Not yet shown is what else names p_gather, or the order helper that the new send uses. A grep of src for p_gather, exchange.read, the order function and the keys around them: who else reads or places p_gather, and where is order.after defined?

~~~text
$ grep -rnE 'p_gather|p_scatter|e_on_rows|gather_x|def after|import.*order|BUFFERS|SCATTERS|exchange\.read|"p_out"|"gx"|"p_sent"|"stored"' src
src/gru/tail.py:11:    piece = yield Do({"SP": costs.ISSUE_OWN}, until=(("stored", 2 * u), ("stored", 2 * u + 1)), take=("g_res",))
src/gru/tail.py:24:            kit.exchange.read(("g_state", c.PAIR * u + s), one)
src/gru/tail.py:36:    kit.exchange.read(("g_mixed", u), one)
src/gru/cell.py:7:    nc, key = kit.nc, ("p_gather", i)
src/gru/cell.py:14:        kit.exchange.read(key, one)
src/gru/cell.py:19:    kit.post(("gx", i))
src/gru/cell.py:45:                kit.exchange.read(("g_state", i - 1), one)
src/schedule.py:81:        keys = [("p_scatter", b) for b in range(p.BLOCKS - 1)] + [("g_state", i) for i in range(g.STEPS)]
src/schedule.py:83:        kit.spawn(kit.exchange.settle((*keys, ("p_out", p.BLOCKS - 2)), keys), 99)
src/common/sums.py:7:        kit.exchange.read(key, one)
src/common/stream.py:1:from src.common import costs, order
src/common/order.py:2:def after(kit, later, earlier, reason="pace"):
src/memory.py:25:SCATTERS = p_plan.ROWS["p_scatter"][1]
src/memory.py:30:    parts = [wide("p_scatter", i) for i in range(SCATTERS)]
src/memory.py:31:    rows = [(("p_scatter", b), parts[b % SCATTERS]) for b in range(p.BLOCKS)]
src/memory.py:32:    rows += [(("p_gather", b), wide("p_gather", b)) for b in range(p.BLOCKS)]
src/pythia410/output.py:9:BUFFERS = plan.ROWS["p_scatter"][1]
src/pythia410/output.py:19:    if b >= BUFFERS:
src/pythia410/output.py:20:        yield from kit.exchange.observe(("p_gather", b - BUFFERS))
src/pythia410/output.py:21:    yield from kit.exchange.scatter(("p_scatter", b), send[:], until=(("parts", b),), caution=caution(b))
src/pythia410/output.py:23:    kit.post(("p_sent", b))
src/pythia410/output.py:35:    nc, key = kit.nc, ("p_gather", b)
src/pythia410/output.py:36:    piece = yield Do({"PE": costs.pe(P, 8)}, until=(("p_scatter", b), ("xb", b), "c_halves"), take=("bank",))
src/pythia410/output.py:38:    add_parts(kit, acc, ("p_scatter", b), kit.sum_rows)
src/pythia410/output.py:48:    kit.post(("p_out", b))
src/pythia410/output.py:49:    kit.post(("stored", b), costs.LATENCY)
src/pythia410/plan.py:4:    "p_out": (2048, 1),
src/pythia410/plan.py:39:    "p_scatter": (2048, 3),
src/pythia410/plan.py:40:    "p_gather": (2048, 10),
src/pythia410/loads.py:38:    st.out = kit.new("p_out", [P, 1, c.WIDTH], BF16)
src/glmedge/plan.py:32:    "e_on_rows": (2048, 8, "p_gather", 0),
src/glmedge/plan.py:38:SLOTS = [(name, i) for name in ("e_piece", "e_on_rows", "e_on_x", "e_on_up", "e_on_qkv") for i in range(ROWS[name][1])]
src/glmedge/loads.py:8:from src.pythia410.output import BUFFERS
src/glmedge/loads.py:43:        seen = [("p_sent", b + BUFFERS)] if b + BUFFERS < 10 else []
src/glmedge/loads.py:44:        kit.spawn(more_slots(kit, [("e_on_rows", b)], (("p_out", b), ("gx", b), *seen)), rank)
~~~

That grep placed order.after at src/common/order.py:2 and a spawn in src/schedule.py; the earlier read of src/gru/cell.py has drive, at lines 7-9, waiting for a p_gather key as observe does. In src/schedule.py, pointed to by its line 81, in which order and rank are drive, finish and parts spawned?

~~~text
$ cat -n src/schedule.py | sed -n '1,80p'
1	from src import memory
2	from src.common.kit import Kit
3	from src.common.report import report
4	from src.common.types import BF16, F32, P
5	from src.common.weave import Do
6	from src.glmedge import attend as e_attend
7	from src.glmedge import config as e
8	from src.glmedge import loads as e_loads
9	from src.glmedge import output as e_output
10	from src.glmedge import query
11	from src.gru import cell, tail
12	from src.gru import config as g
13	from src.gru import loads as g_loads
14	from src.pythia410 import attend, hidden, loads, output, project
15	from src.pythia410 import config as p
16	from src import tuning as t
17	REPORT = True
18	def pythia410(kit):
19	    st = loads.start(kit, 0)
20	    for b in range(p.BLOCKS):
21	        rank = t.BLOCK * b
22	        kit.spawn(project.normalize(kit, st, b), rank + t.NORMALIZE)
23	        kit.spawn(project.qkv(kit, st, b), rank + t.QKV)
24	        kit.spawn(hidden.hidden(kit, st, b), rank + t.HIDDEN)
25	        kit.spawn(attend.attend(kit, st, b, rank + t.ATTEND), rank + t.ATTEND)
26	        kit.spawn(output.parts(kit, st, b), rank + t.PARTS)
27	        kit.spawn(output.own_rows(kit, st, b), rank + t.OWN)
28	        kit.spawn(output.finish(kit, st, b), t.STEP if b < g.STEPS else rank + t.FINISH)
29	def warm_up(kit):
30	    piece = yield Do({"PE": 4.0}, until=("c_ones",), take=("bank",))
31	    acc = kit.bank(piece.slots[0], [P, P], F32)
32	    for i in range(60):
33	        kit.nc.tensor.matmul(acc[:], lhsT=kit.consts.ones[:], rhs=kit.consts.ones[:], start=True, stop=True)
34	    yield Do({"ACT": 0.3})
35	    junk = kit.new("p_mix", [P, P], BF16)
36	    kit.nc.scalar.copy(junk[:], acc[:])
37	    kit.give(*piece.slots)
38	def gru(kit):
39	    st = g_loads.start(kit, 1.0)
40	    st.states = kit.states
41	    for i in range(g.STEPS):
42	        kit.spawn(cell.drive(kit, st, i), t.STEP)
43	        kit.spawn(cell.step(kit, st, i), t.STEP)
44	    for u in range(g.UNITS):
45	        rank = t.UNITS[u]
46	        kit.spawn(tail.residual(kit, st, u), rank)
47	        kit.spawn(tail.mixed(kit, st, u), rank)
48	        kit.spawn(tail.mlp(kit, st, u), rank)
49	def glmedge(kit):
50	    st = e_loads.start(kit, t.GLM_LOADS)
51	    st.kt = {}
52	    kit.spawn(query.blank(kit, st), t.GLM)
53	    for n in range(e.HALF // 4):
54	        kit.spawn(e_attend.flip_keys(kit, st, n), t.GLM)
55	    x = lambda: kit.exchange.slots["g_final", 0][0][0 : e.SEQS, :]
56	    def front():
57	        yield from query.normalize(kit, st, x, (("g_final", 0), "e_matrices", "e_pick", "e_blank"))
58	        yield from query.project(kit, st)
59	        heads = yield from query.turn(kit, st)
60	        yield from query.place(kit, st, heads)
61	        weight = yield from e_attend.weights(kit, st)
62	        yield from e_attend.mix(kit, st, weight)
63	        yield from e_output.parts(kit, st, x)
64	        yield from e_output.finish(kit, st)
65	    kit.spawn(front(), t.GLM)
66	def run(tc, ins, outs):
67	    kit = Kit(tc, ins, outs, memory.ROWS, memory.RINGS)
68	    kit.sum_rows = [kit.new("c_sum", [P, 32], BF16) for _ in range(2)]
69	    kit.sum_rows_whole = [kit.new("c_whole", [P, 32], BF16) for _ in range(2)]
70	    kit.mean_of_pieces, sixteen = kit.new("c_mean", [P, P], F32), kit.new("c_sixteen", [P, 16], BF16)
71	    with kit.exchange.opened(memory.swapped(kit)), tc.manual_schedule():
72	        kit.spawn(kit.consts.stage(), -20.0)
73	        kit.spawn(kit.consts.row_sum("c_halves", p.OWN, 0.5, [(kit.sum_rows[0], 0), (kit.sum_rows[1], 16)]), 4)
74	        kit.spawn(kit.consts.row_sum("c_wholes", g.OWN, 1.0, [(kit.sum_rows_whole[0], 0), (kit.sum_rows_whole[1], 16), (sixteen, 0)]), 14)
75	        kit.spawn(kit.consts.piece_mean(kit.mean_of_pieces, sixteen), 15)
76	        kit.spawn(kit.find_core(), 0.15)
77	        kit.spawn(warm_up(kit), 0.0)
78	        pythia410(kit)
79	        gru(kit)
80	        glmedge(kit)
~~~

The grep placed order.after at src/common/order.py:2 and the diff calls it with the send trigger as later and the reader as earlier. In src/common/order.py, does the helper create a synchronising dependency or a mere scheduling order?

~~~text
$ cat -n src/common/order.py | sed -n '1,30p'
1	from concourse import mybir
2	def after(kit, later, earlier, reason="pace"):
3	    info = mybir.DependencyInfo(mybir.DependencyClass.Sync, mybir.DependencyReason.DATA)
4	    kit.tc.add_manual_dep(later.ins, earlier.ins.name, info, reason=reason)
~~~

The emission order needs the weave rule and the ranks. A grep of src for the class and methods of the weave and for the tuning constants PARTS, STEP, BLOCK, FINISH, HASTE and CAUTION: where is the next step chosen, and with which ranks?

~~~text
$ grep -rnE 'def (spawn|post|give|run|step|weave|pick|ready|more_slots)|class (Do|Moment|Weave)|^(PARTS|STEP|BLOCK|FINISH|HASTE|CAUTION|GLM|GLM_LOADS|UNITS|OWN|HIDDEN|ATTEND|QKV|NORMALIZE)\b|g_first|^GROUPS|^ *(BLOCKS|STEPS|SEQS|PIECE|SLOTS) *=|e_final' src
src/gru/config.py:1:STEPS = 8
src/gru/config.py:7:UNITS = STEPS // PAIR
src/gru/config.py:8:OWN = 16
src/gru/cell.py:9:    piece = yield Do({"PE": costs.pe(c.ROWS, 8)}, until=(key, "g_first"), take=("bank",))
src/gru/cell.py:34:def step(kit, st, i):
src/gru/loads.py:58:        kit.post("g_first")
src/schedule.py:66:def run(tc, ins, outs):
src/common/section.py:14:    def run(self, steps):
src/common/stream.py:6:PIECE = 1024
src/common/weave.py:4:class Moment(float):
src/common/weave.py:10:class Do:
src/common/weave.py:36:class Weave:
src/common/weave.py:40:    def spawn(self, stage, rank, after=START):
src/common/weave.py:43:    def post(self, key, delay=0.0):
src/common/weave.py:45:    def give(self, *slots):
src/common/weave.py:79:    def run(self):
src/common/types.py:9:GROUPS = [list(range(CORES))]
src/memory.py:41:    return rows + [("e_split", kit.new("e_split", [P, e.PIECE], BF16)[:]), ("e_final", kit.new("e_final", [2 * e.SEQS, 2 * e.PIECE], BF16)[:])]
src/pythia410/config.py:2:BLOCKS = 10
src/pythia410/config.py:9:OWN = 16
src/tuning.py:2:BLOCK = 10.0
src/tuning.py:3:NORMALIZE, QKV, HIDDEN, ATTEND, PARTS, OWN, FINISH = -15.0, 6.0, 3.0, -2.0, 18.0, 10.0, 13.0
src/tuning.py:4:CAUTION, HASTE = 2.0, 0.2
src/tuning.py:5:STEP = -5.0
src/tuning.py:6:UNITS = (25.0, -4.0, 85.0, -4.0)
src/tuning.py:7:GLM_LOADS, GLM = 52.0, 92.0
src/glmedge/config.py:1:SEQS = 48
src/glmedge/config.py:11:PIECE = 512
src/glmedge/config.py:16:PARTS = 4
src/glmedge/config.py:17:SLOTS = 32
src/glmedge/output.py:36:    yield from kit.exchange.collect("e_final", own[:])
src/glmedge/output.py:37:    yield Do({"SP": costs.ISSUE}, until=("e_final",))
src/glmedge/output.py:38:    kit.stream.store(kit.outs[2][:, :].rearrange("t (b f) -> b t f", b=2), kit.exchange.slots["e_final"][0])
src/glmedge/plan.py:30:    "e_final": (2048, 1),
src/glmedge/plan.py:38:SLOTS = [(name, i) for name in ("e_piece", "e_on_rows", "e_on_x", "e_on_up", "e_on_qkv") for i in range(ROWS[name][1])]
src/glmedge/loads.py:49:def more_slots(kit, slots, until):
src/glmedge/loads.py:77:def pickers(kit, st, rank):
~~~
○ ○ ○
- Work required
After locating the line with "kit.spawn(cell.drive(kit, st, i), t.STEP)" above, return that line and every later line through the one with "from e_attend.weights(kit, st)", word for word and with nothing else.

- Response
42	        kit.spawn(cell.drive(kit, st, i), t.STEP)
43	        kit.spawn(cell.step(kit, st, i), t.STEP)
44	    for u in range(g.UNITS):
45	        rank = t.UNITS[u]
46	        kit.spawn(tail.residual(kit, st, u), rank)
47	        kit.spawn(tail.mixed(kit, st, u), rank)
48	        kit.spawn(tail.mlp(kit, st, u), rank)
49	def glmedge(kit):
50	    st = e_loads.start(kit, t.GLM_LOADS)
51	    st.kt = {}
52	    kit.spawn(query.blank(kit, st), t.GLM)
53	    for n in range(e.HALF // 4):
54	        kit.spawn(e_attend.flip_keys(kit, st, n), t.GLM)
55	    x = lambda: kit.exchange.slots["g_final", 0][0][0 : e.SEQS, :]
56	    def front():
57	        yield from query.normalize(kit, st, x, (("g_final", 0), "e_matrices", "e_pick", "e_blank"))
58	        yield from query.project(kit, st)
59	        heads = yield from query.turn(kit, st)
60	        yield from query.place(kit, st, heads)
61	        weight = yield from e_attend.weights(kit, st)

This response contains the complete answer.